What you are asked to do — Working from the top of the records below, reproduce each line exactly, ending once you have written the line containing "shift = lambda".

Records drawn from a dataset:
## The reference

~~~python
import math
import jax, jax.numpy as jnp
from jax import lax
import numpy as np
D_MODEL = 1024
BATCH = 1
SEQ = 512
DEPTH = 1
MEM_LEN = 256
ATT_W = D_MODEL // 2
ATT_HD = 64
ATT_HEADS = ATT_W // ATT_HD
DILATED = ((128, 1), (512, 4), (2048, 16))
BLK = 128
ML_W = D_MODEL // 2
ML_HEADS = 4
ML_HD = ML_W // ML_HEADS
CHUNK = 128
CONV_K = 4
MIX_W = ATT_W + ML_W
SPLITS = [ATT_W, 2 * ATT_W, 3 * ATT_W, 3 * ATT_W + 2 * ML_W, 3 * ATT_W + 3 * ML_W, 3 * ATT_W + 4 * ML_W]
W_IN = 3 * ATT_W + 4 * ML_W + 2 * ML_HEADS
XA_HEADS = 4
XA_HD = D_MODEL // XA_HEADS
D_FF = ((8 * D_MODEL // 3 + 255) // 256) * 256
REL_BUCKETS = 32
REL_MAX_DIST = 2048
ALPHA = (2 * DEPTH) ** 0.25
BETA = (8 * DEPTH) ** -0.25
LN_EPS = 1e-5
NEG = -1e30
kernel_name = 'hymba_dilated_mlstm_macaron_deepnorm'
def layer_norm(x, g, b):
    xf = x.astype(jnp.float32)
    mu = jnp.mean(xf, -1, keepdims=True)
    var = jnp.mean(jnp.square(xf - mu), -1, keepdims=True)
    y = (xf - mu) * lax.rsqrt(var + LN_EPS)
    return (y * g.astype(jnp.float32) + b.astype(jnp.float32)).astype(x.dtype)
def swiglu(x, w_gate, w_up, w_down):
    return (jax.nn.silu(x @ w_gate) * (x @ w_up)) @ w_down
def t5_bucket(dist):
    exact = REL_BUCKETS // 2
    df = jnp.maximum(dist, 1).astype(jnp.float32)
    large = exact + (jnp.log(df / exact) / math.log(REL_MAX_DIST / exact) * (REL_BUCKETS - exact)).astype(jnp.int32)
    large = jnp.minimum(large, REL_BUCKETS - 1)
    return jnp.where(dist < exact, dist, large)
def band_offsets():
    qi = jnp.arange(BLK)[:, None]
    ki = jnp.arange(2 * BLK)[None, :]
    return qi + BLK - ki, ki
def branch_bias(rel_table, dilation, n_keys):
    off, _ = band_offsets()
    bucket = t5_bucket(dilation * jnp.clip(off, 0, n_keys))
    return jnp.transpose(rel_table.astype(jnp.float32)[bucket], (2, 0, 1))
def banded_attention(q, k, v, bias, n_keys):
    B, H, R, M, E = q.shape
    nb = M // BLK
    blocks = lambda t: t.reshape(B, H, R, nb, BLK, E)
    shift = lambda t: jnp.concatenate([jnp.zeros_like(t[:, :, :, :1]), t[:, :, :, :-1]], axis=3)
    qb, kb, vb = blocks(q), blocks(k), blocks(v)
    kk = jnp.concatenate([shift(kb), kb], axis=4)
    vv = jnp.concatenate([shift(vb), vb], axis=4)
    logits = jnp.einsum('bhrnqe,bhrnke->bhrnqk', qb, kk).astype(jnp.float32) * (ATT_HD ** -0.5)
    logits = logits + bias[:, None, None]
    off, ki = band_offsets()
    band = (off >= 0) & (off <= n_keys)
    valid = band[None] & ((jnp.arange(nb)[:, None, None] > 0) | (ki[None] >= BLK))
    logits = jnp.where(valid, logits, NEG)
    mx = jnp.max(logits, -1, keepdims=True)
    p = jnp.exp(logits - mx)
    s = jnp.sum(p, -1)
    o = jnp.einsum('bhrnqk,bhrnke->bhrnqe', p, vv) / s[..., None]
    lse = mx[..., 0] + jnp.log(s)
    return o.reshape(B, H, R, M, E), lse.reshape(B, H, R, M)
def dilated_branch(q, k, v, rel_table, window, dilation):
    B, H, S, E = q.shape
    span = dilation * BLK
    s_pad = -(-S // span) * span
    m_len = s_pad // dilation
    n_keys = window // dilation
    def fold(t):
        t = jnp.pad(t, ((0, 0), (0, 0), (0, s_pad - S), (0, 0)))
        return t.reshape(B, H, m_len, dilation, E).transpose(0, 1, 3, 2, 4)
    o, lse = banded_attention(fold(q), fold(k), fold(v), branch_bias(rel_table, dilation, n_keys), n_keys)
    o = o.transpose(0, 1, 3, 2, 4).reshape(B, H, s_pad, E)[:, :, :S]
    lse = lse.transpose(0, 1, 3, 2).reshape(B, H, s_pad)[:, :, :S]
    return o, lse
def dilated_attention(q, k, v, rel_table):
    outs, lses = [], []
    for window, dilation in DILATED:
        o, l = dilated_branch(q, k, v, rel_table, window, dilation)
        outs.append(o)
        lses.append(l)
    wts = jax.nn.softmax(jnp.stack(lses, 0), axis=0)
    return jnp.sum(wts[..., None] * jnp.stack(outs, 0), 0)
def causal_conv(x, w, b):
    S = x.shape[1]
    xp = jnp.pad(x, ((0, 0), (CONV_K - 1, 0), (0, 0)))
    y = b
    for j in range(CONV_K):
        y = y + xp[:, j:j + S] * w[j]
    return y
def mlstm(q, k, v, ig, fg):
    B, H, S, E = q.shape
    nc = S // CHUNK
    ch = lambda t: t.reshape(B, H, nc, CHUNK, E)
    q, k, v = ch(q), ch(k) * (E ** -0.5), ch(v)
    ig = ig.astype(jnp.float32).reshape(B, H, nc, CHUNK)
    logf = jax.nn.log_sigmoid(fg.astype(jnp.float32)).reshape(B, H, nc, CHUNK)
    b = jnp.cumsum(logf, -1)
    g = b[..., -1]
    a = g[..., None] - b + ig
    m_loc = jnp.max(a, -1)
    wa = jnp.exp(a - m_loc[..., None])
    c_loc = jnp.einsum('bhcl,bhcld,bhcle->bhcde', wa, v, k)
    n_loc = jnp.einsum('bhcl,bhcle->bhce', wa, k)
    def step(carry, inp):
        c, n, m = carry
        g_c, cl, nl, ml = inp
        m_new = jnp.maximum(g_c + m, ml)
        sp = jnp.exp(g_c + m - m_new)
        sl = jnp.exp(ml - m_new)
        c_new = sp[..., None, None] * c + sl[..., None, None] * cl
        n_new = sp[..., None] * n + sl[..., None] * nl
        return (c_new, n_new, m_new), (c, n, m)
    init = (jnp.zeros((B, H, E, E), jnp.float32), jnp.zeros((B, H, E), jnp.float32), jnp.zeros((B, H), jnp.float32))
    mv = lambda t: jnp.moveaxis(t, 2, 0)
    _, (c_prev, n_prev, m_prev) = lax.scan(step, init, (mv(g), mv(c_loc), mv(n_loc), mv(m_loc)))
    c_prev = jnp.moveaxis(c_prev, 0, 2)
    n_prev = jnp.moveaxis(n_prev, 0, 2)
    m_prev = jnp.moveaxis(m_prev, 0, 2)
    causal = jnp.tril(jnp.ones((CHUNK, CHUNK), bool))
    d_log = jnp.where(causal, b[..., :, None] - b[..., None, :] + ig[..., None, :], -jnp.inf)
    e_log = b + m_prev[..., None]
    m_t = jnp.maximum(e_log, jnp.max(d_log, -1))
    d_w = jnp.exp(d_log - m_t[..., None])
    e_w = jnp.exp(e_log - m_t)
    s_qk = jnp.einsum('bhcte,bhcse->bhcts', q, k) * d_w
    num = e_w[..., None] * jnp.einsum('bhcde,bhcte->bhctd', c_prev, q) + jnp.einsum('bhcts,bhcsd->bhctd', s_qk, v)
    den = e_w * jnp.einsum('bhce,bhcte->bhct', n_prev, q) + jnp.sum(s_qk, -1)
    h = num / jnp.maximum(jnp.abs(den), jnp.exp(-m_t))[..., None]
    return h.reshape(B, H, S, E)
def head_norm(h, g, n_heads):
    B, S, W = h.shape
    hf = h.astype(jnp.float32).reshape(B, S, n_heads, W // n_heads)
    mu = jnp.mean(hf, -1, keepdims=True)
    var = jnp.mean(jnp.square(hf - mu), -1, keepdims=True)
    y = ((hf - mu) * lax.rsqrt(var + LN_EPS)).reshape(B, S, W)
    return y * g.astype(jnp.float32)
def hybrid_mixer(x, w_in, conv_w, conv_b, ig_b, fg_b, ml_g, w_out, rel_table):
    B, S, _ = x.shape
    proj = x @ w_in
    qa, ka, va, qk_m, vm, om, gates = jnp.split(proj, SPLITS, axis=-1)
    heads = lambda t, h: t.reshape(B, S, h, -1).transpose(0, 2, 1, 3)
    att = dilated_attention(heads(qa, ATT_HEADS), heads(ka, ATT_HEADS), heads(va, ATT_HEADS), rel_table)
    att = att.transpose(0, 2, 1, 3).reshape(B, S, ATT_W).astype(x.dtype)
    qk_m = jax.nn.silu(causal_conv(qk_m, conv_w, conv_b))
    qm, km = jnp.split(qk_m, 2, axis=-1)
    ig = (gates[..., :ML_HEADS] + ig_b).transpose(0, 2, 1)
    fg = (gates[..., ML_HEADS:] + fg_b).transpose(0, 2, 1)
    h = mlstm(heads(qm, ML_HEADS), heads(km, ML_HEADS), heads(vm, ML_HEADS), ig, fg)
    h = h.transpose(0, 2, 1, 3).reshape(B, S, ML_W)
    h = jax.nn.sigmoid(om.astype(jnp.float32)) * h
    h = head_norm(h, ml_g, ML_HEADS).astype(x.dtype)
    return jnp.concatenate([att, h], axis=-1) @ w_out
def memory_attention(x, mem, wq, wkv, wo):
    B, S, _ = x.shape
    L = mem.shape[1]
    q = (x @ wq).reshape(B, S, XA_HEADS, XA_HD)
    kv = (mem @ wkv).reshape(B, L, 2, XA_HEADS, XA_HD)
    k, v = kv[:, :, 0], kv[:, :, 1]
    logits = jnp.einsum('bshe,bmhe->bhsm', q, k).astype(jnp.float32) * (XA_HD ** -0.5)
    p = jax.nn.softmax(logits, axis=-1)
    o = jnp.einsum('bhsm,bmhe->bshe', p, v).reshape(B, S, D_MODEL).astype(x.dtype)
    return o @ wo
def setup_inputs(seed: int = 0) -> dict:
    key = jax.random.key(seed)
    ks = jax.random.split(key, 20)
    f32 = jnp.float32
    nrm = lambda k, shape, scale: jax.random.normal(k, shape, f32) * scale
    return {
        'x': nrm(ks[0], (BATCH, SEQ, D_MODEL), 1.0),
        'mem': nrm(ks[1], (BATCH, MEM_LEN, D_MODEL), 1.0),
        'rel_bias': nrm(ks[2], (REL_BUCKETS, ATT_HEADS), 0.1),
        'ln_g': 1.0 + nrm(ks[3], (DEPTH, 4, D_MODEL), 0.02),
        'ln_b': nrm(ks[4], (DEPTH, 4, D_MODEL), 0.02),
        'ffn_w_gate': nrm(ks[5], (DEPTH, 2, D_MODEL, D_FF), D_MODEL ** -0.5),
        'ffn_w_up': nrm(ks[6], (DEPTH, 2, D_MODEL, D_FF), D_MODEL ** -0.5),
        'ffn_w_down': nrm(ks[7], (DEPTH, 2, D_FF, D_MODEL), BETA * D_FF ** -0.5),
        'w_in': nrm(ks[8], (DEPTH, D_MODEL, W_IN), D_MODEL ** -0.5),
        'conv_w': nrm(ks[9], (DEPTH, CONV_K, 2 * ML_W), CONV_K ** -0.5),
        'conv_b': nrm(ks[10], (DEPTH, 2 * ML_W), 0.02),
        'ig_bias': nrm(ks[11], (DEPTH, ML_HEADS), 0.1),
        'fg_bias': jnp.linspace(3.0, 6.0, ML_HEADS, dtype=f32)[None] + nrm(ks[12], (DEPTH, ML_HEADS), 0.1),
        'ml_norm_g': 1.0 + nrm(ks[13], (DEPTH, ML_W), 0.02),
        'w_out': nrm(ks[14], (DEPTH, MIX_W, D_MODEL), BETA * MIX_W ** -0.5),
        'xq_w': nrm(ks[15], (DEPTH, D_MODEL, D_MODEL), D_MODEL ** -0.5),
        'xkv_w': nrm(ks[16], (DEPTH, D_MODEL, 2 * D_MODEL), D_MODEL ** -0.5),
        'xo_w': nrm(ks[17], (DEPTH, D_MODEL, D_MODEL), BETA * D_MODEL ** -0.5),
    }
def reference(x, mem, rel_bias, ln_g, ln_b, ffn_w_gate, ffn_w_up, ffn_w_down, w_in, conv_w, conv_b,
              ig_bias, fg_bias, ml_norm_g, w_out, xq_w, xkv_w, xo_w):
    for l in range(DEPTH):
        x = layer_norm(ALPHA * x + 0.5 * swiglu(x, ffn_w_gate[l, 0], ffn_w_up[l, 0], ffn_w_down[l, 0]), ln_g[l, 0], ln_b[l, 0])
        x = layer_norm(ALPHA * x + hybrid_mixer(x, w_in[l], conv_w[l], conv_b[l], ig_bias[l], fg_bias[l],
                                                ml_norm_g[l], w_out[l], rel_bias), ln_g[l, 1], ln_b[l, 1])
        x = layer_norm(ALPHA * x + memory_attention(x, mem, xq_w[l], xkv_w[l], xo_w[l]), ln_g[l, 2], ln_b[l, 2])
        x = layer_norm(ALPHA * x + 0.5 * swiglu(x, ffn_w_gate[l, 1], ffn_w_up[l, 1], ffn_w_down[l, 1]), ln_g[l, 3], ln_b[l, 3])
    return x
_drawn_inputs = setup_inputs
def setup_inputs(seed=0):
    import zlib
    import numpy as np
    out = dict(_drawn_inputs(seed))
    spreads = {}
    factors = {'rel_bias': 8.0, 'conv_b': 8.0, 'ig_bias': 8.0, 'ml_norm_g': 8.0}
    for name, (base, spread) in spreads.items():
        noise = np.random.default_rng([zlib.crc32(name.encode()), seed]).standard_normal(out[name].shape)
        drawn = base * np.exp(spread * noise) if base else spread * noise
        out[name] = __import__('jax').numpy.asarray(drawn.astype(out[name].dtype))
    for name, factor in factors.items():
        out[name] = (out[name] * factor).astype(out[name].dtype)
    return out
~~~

Answer section —
## The reference

~~~python
import math
import jax, jax.numpy as jnp
from jax import lax
import numpy as np
D_MODEL = 1024
BATCH = 1
SEQ = 512
DEPTH = 1
MEM_LEN = 256
ATT_W = D_MODEL // 2
ATT_HD = 64
ATT_HEADS = ATT_W // ATT_HD
DILATED = ((128, 1), (512, 4), (2048, 16))
BLK = 128
ML_W = D_MODEL // 2
ML_HEADS = 4
ML_HD = ML_W // ML_HEADS
CHUNK = 128
CONV_K = 4
MIX_W = ATT_W + ML_W
SPLITS = [ATT_W, 2 * ATT_W, 3 * ATT_W, 3 * ATT_W + 2 * ML_W, 3 * ATT_W + 3 * ML_W, 3 * ATT_W + 4 * ML_W]
W_IN = 3 * ATT_W + 4 * ML_W + 2 * ML_HEADS
XA_HEADS = 4
XA_HD = D_MODEL // XA_HEADS
D_FF = ((8 * D_MODEL // 3 + 255) // 256) * 256
REL_BUCKETS = 32
REL_MAX_DIST = 2048
ALPHA = (2 * DEPTH) ** 0.25
BETA = (8 * DEPTH) ** -0.25
LN_EPS = 1e-5
NEG = -1e30
kernel_name = 'hymba_dilated_mlstm_macaron_deepnorm'
def layer_norm(x, g, b):
    xf = x.astype(jnp.float32)
    mu = jnp.mean(xf, -1, keepdims=True)
    var = jnp.mean(jnp.square(xf - mu), -1, keepdims=True)
    y = (xf - mu) * lax.rsqrt(var + LN_EPS)
    return (y * g.astype(jnp.float32) + b.astype(jnp.float32)).astype(x.dtype)
def swiglu(x, w_gate, w_up, w_down):
    return (jax.nn.silu(x @ w_gate) * (x @ w_up)) @ w_down
def t5_bucket(dist):
    exact = REL_BUCKETS // 2
    df = jnp.maximum(dist, 1).astype(jnp.float32)
    large = exact + (jnp.log(df / exact) / math.log(REL_MAX_DIST / exact) * (REL_BUCKETS - exact)).astype(jnp.int32)
    large = jnp.minimum(large, REL_BUCKETS - 1)
    return jnp.where(dist < exact, dist, large)
def band_offsets():
    qi = jnp.arange(BLK)[:, None]
    ki = jnp.arange(2 * BLK)[None, :]
    return qi + BLK - ki, ki
def branch_bias(rel_table, dilation, n_keys):
    off, _ = band_offsets()
    bucket = t5_bucket(dilation * jnp.clip(off, 0, n_keys))
    return jnp.transpose(rel_table.astype(jnp.float32)[bucket], (2, 0, 1))
def banded_attention(q, k, v, bias, n_keys):
    B, H, R, M, E = q.shape
    nb = M // BLK
    blocks = lambda t: t.reshape(B, H, R, nb, BLK, E)
    shift = lambda t: jnp.concatenate([jnp.zeros_like(t[:, :, :, :1]), t[:, :, :, :-1]], axis=3)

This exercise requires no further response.